Exercise
Which lines in the entries below contain the string "jobs"? Show each of them in full.
== Segment start ==
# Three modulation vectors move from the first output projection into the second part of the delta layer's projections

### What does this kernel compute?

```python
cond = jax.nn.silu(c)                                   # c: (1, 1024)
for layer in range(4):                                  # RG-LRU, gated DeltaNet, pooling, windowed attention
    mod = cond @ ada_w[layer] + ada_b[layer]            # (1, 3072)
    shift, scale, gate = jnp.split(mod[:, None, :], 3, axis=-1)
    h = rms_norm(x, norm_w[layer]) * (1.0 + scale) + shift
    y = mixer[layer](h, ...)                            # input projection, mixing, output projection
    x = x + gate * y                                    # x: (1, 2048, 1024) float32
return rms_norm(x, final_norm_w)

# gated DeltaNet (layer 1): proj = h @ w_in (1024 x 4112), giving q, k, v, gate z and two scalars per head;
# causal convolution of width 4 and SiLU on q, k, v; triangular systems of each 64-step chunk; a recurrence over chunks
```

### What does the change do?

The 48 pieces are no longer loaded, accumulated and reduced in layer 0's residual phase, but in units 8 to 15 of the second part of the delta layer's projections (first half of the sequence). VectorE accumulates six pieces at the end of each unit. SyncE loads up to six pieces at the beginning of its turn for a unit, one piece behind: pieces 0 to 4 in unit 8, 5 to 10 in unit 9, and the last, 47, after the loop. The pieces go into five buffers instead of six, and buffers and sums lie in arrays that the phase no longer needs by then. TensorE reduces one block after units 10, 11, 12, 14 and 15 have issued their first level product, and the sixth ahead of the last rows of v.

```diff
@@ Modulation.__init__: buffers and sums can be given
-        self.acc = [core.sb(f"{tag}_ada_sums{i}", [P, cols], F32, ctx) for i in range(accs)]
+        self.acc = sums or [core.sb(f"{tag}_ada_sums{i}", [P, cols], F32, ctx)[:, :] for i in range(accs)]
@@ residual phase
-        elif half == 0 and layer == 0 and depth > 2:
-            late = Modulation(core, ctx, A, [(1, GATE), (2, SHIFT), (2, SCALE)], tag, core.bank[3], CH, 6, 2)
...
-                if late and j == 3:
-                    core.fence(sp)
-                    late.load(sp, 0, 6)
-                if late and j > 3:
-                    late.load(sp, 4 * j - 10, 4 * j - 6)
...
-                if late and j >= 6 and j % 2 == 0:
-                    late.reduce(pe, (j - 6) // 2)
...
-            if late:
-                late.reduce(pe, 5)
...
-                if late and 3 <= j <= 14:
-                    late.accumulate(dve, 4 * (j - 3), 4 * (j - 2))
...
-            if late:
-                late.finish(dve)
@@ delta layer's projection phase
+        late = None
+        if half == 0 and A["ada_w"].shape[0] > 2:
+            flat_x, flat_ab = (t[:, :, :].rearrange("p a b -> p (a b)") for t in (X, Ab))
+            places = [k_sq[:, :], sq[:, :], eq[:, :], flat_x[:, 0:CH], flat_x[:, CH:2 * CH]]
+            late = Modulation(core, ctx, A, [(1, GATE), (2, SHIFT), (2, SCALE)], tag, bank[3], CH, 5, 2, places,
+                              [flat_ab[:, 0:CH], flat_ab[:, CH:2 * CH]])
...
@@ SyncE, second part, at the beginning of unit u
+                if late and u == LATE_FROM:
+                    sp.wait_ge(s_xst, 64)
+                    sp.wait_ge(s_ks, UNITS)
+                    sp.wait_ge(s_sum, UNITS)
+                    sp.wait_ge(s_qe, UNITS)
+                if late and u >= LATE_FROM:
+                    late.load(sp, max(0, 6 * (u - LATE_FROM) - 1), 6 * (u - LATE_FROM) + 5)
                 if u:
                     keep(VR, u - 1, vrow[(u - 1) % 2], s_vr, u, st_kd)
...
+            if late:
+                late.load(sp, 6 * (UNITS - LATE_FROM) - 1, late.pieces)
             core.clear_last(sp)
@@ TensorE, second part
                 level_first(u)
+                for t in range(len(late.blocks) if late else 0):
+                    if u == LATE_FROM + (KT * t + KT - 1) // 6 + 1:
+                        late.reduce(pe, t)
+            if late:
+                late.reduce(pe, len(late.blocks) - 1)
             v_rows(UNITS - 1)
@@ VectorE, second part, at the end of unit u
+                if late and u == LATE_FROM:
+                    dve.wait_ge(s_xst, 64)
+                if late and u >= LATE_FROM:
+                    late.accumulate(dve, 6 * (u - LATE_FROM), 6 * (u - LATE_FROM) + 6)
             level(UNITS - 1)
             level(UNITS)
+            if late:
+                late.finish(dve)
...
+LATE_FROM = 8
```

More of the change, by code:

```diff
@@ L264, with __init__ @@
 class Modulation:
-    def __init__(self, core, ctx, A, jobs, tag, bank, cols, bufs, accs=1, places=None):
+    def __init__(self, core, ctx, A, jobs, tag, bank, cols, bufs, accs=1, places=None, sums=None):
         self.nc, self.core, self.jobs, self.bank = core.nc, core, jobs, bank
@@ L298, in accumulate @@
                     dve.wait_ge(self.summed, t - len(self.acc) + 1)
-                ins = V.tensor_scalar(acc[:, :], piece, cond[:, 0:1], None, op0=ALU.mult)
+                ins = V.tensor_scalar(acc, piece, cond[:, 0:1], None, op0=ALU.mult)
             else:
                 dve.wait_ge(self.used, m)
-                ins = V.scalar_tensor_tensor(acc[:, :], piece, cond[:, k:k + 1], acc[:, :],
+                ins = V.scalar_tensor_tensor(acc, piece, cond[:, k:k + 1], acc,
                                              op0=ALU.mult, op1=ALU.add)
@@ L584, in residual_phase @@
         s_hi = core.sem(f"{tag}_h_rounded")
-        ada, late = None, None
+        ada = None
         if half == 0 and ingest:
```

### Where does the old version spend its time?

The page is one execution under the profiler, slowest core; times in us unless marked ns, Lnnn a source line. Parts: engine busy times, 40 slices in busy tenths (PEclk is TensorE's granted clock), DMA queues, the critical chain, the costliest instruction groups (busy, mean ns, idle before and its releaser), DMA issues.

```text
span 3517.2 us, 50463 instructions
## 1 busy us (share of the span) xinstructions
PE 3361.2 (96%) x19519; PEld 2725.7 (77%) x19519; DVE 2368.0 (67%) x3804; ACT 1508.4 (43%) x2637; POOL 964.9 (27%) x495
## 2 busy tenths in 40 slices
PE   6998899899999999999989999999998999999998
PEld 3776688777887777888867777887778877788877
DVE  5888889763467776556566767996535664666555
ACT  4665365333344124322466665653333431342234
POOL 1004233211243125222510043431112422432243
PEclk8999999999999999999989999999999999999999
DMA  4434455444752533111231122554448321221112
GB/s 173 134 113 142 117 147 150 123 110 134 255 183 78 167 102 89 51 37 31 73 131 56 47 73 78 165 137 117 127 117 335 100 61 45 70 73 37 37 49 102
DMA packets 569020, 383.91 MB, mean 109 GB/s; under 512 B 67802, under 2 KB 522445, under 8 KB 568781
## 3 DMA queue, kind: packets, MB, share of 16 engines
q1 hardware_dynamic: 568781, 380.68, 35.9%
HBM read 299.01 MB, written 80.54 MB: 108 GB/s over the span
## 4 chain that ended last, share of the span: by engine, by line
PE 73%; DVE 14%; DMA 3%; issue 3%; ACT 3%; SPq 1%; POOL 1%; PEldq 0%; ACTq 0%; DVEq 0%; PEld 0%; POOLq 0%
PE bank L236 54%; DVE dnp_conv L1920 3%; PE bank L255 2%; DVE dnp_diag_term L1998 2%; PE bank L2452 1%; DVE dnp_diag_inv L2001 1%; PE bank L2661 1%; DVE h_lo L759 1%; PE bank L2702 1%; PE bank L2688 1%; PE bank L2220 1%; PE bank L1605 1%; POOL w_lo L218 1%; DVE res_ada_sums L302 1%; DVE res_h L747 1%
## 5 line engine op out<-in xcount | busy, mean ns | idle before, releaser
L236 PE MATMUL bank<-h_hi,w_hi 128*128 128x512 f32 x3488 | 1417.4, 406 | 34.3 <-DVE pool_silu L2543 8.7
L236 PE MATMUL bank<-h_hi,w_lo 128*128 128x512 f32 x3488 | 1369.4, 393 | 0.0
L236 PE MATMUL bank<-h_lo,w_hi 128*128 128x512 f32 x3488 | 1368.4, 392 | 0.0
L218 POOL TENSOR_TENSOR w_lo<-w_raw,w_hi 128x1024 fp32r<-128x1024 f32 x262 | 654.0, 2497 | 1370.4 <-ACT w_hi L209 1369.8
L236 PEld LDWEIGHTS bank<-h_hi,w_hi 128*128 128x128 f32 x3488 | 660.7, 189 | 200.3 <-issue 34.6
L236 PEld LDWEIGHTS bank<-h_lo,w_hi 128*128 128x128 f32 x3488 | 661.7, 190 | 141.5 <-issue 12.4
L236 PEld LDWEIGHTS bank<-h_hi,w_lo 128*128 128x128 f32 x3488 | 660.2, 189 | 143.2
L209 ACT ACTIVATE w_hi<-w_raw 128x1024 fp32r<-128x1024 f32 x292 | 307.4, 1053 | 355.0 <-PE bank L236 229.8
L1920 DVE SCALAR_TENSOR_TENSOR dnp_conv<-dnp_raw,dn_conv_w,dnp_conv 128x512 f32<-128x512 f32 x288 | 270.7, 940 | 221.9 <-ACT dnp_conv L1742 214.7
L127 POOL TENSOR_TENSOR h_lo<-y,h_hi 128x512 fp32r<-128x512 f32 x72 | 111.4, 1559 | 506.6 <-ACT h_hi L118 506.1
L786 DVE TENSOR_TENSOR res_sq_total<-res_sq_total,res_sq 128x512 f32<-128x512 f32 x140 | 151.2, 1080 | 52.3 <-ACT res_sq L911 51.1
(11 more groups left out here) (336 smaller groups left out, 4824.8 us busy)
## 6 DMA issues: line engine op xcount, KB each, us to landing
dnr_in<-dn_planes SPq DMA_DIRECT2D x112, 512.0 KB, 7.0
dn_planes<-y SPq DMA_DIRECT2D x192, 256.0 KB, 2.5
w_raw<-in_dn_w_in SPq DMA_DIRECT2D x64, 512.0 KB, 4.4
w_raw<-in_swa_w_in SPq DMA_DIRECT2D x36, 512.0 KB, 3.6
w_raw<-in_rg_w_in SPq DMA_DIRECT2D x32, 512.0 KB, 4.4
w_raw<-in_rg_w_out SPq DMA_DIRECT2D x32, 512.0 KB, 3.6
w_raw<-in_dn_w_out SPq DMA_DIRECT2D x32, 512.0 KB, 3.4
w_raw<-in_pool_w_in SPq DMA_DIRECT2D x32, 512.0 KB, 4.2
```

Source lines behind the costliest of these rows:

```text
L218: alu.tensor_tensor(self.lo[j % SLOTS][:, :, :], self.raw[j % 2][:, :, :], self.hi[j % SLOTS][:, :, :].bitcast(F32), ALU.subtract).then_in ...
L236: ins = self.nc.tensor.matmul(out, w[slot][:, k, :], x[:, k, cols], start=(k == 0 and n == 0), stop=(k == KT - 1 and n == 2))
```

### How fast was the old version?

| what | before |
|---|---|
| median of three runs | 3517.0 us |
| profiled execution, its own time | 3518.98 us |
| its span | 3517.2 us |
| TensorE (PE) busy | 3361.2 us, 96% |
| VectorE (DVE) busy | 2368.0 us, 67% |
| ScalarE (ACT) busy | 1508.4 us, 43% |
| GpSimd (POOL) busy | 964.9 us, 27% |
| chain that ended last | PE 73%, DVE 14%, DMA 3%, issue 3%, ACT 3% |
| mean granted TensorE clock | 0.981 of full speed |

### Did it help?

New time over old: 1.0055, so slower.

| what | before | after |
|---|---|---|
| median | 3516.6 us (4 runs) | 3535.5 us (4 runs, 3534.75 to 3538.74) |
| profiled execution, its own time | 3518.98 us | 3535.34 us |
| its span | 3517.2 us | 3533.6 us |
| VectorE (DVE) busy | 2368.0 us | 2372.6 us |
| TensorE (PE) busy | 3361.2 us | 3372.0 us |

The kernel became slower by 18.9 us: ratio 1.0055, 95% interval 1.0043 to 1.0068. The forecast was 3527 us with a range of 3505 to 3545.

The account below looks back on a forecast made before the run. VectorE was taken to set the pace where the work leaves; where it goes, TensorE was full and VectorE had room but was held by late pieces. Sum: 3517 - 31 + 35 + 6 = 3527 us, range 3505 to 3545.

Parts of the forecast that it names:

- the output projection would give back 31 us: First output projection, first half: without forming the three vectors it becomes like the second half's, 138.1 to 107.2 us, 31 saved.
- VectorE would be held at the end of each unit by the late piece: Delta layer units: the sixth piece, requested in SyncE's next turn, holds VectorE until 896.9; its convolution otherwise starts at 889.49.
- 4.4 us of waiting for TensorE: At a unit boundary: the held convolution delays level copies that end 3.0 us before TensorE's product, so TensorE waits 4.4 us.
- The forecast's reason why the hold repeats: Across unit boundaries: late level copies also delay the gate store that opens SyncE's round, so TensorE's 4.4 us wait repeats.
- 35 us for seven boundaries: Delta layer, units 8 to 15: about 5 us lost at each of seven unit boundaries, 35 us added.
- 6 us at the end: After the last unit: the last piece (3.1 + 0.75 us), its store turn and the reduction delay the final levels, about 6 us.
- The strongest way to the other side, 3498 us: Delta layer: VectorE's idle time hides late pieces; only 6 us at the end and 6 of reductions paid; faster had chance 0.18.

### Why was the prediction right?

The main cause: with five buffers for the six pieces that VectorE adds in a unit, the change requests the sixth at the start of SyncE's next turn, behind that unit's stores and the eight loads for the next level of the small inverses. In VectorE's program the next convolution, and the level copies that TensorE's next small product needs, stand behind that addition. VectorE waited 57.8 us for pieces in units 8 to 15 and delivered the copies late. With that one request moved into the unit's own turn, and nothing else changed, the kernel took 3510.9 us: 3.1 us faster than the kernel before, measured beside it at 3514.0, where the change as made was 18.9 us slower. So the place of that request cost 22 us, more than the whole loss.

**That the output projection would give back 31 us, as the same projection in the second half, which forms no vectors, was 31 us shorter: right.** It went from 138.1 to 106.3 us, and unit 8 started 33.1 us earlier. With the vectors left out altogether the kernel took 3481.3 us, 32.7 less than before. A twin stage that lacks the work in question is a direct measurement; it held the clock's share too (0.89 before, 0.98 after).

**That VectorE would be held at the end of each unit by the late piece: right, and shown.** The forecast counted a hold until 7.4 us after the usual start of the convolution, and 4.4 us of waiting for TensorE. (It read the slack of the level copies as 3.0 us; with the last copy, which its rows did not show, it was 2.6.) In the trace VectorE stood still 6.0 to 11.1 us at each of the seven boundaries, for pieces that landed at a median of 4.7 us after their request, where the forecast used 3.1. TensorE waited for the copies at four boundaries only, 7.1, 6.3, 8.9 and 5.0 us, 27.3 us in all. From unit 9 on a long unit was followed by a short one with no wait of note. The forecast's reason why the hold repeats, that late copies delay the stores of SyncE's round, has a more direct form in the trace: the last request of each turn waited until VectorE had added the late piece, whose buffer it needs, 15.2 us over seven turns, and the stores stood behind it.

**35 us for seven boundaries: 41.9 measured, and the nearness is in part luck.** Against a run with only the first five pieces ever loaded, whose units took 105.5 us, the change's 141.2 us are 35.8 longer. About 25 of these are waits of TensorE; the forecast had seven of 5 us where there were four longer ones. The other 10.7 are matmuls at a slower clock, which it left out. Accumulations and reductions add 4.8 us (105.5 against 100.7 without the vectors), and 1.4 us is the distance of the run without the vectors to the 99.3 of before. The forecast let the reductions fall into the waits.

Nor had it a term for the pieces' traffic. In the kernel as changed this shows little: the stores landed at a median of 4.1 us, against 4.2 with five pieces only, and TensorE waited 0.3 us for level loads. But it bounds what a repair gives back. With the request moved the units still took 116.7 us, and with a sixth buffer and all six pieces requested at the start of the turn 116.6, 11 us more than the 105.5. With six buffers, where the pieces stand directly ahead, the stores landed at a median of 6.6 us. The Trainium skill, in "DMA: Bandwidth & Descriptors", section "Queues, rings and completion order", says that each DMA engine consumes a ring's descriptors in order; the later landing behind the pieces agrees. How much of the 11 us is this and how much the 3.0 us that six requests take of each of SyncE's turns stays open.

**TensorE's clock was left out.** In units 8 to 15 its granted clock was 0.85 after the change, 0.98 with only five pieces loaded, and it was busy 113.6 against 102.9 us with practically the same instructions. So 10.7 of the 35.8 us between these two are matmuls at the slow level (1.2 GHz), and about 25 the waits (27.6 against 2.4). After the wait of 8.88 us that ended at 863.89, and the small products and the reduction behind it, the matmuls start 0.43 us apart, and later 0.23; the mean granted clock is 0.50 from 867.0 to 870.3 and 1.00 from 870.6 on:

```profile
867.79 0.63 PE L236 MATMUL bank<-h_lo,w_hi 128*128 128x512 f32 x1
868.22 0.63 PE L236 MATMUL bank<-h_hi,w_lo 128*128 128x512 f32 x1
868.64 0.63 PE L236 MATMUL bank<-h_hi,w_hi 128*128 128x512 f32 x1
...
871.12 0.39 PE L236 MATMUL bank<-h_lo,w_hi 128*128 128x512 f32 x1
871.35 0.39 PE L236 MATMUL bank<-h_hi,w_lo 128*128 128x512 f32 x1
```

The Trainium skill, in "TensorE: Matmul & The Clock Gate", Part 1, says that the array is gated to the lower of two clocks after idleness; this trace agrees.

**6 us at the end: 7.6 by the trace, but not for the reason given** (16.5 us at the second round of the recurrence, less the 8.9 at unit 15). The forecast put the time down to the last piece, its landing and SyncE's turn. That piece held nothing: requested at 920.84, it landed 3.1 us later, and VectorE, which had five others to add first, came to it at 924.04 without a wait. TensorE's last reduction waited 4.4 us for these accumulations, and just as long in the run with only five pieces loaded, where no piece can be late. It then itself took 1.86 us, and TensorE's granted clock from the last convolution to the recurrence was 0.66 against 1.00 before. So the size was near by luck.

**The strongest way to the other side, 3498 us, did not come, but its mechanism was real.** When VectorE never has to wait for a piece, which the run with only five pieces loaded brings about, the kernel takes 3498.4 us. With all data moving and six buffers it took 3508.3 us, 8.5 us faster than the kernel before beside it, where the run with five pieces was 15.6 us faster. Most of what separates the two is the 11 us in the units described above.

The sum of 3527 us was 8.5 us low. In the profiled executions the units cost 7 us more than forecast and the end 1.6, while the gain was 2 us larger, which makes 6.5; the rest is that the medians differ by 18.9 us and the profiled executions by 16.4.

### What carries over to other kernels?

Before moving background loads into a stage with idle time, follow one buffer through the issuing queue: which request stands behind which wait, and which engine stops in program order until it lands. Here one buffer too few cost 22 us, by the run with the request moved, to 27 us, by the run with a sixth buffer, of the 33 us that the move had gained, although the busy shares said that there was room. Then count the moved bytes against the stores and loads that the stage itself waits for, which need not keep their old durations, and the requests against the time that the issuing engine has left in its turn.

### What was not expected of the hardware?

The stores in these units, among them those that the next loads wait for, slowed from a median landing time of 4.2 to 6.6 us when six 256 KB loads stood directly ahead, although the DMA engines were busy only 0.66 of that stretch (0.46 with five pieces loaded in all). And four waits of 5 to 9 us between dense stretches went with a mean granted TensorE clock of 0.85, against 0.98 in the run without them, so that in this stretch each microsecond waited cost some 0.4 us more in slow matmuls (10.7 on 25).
== Segment end ==
== Segment start ==
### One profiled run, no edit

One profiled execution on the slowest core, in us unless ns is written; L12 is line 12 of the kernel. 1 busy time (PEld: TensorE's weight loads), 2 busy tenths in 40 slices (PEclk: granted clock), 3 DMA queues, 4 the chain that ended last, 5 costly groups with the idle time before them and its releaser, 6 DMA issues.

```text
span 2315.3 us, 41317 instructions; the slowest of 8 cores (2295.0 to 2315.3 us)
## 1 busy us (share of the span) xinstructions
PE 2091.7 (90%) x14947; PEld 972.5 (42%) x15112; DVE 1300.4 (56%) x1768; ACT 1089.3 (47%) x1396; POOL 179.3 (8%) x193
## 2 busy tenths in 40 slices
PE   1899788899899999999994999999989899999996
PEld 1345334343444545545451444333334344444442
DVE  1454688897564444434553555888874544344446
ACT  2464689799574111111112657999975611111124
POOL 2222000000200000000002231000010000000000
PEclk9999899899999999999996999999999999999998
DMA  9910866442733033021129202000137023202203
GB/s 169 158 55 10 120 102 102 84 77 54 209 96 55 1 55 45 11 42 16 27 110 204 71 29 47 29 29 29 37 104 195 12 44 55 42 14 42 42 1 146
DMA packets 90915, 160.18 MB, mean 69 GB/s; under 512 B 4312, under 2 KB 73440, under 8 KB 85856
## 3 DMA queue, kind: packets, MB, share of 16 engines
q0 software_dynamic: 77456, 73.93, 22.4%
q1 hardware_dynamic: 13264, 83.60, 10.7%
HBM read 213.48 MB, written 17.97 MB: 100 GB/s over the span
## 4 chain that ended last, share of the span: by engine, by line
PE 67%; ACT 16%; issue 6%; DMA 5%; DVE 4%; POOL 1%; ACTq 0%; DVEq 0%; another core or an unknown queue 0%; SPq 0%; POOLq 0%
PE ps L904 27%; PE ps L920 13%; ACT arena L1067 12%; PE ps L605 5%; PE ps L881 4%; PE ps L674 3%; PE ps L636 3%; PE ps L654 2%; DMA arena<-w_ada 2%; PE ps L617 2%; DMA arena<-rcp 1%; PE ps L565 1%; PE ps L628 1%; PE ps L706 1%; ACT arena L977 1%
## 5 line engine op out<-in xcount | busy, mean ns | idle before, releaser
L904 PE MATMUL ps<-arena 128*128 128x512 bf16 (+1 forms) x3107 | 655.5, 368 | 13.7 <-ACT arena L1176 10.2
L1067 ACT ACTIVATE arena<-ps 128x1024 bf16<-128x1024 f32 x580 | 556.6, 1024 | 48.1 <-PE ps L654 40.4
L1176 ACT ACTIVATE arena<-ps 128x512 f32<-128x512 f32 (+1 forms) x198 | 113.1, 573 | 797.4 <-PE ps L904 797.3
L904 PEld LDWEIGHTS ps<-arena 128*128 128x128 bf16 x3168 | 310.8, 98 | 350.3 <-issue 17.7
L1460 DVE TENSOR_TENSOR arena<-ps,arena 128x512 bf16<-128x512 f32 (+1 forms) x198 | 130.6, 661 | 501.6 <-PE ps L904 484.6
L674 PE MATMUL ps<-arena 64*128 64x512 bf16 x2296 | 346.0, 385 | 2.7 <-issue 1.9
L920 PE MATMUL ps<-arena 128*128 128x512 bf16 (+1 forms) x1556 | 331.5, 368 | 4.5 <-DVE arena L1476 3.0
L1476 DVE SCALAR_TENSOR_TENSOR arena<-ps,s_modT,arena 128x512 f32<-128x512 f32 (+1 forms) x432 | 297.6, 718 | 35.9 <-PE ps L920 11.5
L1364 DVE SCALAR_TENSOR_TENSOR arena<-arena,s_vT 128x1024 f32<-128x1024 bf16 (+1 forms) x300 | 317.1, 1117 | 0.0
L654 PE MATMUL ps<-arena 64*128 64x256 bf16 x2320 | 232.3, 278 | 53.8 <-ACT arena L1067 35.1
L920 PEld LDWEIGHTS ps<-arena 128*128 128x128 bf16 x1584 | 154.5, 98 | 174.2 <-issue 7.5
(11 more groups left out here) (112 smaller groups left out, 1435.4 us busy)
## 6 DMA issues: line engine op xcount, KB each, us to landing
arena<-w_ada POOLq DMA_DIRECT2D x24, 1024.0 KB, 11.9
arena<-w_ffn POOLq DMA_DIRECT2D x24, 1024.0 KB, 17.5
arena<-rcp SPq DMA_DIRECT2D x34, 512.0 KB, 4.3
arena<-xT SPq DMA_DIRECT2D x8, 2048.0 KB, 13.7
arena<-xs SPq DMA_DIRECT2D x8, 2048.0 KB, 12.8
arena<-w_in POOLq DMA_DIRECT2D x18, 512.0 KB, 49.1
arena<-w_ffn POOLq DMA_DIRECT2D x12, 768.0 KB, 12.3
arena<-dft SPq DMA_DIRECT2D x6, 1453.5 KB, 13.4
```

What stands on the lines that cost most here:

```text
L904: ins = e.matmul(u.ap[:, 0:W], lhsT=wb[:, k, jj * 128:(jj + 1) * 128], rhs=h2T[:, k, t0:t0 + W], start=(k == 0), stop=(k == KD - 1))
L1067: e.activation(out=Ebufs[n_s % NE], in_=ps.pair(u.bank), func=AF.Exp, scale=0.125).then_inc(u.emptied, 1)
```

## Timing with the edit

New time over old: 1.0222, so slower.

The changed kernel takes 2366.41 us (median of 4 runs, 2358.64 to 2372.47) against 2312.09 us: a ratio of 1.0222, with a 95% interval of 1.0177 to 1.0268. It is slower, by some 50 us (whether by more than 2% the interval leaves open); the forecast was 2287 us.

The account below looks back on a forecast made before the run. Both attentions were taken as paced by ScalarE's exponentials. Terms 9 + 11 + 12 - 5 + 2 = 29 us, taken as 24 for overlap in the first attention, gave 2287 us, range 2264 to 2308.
== Segment end ==
Answer box
-    def __init__(self, core, ctx, A, jobs, tag, bank, cols, bufs, accs=1, places=None):
+    def __init__(self, core, ctx, A, jobs, tag, bank, cols, bufs, accs=1, places=None, sums=None):
         self.nc, self.core, self.jobs, self.bank = core.nc, core, jobs, bank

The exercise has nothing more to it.